> Prompt: Would you write out, word for word, each line of the records below from the top through the one holding "DSA_WIDTH = DSA_HEADS * DSA_HEAD_DIM"?

> Records from a dataset:
>>>

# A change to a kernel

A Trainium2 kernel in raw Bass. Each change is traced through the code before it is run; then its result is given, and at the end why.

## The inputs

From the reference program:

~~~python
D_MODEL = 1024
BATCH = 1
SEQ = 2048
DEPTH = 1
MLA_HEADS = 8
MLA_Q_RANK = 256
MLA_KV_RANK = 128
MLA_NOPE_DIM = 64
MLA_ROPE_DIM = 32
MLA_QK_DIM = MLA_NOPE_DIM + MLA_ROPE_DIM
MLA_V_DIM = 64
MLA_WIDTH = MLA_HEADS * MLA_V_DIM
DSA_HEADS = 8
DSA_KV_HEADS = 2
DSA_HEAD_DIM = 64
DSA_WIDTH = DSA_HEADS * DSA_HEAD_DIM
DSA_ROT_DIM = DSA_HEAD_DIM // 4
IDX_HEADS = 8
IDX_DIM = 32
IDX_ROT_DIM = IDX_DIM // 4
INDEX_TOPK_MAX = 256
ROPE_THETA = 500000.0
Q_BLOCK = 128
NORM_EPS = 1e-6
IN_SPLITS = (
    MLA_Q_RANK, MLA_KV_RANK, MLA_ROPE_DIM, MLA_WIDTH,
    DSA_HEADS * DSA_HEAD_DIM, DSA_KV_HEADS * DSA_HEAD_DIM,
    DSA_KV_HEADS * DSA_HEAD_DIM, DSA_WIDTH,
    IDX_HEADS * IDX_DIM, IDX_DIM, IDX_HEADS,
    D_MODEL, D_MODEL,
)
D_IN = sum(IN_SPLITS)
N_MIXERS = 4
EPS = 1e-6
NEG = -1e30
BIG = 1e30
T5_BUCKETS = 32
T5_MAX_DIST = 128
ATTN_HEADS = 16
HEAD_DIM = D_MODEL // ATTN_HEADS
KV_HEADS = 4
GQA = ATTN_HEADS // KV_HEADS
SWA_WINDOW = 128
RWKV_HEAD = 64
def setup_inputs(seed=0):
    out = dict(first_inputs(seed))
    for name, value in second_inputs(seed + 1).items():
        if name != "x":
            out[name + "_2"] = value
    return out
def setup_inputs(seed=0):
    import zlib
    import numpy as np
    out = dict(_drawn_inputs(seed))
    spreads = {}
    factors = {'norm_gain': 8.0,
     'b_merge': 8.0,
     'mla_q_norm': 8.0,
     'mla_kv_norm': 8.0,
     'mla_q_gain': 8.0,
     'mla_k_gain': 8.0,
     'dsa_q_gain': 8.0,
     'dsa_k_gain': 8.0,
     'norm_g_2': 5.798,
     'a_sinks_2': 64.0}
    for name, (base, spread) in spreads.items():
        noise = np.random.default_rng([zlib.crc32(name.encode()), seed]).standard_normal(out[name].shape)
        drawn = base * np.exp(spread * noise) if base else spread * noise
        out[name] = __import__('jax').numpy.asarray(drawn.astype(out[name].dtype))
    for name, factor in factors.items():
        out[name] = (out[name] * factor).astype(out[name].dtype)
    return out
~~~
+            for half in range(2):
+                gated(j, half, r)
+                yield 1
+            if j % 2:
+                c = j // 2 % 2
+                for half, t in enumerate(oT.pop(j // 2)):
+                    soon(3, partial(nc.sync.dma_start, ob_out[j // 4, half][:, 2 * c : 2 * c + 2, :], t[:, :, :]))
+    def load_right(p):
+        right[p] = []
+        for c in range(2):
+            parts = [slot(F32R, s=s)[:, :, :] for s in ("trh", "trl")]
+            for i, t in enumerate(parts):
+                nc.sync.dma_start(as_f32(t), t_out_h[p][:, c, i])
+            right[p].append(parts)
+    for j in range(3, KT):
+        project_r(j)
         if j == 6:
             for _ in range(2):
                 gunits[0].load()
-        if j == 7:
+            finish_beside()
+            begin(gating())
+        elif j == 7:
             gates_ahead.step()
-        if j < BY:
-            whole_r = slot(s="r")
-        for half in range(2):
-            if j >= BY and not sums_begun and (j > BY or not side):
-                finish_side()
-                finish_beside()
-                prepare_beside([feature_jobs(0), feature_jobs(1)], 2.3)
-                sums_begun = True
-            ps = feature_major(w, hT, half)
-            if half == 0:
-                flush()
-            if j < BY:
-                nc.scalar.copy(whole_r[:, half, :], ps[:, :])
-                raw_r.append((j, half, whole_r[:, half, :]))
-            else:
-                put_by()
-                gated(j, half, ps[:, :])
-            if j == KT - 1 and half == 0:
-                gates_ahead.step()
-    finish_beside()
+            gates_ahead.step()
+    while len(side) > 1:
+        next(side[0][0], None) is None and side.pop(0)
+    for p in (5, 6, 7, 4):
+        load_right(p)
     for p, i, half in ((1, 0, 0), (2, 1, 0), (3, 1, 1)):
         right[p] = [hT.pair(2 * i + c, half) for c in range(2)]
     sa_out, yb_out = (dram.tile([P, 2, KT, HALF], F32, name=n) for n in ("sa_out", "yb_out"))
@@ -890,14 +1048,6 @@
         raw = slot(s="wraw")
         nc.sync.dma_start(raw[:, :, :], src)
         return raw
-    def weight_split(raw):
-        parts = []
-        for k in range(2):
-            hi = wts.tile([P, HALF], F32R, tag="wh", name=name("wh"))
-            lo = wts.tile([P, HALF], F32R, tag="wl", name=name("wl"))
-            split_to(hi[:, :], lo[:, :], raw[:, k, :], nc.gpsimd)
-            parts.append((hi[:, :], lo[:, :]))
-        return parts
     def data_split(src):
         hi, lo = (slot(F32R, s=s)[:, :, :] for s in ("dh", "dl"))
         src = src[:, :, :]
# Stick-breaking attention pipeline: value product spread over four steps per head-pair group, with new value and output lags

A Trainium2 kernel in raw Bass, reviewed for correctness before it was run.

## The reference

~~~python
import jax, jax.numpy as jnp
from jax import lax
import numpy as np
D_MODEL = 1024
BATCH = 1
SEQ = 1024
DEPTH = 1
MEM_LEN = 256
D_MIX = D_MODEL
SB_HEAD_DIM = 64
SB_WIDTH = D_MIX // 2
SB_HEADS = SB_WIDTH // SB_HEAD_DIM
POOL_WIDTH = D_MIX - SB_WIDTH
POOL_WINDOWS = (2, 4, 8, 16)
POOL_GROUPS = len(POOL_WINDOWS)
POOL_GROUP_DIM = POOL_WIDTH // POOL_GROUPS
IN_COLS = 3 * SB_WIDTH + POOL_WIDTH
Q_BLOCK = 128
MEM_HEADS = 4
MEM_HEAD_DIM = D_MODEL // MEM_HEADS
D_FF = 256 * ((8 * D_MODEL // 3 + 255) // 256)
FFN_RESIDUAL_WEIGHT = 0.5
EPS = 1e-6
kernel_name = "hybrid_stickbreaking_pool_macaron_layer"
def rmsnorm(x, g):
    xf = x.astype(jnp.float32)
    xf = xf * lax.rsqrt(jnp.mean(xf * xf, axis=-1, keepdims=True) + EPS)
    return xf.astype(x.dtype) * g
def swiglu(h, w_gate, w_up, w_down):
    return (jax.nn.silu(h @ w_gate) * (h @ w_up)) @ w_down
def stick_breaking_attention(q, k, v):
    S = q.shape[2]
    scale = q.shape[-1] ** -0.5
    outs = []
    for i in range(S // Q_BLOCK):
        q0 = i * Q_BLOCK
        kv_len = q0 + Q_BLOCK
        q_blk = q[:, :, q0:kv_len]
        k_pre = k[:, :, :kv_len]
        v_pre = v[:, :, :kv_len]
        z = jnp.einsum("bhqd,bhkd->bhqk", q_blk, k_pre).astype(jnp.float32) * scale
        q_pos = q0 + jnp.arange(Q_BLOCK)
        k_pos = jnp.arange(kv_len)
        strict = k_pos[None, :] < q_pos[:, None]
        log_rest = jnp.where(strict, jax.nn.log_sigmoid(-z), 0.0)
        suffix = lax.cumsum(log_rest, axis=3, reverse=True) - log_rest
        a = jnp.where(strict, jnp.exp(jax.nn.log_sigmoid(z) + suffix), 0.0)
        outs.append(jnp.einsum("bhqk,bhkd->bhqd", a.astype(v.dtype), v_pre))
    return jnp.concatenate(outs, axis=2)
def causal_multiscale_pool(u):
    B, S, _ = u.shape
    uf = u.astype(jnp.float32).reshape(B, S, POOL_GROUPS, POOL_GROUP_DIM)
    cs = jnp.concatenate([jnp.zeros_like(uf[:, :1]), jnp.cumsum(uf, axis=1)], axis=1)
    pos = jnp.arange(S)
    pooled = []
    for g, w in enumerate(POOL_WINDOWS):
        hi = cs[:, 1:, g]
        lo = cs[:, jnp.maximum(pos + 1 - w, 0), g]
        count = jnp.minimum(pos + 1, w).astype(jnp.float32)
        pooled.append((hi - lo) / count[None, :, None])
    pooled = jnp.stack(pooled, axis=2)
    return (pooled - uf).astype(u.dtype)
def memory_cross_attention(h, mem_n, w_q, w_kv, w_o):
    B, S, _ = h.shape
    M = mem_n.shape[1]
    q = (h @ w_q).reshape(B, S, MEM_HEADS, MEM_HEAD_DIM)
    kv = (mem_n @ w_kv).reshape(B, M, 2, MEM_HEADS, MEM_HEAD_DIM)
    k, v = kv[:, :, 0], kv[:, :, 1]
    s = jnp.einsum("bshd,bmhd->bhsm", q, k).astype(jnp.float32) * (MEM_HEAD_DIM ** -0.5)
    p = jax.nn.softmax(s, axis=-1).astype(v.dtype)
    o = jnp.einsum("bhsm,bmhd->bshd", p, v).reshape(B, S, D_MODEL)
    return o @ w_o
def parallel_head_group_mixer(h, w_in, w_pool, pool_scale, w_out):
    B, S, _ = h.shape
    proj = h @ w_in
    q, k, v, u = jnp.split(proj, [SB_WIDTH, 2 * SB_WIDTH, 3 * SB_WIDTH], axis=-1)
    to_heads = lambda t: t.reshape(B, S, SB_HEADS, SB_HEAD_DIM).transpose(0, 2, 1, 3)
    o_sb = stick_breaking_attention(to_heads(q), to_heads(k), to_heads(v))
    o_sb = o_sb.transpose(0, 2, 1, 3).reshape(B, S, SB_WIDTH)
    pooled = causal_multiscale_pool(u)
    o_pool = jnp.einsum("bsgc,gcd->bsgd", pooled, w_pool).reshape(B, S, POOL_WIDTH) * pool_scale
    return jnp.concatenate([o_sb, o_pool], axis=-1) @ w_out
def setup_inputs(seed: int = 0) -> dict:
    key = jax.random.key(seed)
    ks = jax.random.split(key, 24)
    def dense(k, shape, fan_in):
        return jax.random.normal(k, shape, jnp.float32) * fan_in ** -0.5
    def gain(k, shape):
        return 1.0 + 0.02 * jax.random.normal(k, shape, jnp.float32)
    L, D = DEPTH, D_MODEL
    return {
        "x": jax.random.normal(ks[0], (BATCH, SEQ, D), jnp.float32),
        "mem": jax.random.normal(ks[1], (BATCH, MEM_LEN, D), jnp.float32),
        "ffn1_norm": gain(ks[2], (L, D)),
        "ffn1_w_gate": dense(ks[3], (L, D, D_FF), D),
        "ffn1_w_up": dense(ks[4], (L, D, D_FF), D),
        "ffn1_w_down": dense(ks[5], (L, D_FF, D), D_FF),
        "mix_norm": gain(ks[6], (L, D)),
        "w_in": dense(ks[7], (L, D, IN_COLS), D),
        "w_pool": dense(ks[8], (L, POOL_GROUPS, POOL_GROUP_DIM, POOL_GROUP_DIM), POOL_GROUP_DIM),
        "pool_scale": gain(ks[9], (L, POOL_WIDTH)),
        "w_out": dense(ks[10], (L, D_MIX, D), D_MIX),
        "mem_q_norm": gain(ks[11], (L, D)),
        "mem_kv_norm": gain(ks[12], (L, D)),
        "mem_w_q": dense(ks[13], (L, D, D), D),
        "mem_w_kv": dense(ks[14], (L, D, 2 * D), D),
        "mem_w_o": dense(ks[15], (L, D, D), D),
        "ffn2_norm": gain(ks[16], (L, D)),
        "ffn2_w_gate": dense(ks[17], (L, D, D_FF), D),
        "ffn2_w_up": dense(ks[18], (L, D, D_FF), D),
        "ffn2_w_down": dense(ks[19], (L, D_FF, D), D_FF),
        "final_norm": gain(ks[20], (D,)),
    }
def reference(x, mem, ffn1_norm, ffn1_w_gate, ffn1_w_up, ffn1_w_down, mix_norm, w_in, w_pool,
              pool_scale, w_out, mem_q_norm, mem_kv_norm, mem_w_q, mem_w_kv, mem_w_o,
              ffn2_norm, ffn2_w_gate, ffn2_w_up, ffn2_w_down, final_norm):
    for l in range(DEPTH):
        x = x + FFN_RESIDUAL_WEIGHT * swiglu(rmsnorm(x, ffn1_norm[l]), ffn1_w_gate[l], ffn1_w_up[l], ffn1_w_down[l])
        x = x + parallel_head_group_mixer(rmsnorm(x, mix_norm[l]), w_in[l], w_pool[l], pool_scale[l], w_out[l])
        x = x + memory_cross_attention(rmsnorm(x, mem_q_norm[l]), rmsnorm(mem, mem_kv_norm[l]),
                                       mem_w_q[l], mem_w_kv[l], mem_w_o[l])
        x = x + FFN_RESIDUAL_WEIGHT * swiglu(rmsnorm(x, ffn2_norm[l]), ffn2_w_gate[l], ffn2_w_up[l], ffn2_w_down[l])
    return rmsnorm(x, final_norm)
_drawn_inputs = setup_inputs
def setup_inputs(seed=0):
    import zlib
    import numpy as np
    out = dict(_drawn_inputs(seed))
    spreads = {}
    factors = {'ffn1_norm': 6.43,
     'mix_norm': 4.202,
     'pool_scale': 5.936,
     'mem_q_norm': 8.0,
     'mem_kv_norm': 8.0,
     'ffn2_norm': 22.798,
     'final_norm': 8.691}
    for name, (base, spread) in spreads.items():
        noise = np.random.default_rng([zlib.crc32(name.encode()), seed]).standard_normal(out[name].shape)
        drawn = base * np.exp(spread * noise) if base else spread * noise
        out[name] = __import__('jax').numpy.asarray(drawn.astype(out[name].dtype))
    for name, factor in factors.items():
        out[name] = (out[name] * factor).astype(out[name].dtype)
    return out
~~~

<<<

> Result below:
# A change to a kernel

A Trainium2 kernel in raw Bass. Each change is traced through the code before it is run; then its result is given, and at the end why.

## The inputs

From the reference program:

~~~python
D_MODEL = 1024
BATCH = 1
SEQ = 2048
DEPTH = 1
MLA_HEADS = 8
MLA_Q_RANK = 256
MLA_KV_RANK = 128
MLA_NOPE_DIM = 64
MLA_ROPE_DIM = 32
MLA_QK_DIM = MLA_NOPE_DIM + MLA_ROPE_DIM
MLA_V_DIM = 64
MLA_WIDTH = MLA_HEADS * MLA_V_DIM
DSA_HEADS = 8
DSA_KV_HEADS = 2
DSA_HEAD_DIM = 64
DSA_WIDTH = DSA_HEADS * DSA_HEAD_DIM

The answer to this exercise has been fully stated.